### WHAT THE EXERCISE ASKS
Find every line in the listing below that includes the word "enter", then give only how many there are.

### MATERIAL FOR THIS EXERCISE

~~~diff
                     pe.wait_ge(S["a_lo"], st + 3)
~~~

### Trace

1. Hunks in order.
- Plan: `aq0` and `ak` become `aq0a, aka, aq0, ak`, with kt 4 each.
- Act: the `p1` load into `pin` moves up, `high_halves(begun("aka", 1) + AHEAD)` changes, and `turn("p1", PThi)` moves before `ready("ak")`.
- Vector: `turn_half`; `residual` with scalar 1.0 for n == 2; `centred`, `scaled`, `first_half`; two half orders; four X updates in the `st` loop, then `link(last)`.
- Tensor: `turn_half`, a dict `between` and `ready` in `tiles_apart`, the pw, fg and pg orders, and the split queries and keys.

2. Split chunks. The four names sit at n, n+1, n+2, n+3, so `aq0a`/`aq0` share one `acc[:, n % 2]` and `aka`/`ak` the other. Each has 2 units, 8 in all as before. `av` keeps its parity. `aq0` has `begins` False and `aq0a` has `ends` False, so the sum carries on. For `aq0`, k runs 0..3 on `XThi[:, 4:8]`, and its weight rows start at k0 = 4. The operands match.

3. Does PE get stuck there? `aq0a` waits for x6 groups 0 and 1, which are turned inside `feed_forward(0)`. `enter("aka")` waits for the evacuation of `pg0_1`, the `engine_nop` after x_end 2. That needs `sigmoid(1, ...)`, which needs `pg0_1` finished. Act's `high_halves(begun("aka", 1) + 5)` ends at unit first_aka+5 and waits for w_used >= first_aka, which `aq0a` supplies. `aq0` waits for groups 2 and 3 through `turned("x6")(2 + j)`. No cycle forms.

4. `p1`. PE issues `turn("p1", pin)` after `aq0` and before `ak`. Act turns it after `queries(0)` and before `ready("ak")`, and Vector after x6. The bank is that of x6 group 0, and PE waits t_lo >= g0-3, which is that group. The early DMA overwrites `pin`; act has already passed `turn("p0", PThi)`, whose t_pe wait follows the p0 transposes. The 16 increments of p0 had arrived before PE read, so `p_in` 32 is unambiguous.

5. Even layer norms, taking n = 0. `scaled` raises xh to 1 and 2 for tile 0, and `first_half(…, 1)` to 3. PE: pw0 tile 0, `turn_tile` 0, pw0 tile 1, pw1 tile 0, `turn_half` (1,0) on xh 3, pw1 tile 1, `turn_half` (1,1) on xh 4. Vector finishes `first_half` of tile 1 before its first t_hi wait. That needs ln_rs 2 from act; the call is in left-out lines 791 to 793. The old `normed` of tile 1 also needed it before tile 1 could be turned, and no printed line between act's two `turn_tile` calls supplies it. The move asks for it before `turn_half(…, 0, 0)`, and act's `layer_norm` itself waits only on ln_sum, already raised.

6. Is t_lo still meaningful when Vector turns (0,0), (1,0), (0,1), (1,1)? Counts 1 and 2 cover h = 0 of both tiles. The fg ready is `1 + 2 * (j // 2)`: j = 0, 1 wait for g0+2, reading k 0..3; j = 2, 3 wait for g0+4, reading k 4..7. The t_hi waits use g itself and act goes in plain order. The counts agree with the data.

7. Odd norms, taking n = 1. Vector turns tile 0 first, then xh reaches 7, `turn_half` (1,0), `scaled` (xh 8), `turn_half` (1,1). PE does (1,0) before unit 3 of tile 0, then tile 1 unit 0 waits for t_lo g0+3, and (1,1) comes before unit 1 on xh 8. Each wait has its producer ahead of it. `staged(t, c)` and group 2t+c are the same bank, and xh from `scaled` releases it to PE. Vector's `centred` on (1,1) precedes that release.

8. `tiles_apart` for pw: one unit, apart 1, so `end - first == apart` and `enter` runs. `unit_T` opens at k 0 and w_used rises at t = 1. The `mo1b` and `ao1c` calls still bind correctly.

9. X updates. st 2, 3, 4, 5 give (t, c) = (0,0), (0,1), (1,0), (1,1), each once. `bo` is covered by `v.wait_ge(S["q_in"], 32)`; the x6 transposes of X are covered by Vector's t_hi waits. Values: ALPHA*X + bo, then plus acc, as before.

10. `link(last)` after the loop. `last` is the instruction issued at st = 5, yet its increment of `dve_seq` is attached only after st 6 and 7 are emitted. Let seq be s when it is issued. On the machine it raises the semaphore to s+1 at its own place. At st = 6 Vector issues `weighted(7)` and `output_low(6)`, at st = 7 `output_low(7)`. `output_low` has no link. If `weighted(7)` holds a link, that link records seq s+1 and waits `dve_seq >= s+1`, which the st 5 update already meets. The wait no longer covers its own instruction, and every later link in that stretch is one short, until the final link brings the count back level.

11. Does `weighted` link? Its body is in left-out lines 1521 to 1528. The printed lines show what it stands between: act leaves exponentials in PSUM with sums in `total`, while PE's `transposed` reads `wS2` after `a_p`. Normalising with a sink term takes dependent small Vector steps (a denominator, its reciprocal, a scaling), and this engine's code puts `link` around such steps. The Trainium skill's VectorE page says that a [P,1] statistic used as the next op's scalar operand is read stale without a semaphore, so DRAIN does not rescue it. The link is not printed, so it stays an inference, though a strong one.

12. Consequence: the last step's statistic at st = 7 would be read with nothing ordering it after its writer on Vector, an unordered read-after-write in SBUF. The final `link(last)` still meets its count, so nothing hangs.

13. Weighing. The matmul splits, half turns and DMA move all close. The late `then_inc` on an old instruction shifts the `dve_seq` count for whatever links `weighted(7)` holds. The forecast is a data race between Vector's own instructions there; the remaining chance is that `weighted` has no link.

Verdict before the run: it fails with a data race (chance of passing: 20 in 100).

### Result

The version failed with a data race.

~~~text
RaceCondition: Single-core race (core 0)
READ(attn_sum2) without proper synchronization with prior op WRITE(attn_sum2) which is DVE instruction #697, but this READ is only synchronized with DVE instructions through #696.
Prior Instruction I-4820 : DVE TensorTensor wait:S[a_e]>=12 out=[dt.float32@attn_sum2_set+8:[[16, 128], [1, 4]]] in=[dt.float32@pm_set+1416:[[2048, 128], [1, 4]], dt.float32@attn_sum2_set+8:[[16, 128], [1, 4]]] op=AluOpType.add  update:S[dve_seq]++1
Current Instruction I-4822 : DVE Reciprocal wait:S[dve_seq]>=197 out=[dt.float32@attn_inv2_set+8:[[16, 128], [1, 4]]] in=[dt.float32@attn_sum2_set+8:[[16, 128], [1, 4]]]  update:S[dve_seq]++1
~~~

### REPLY TO THE EXERCISE
2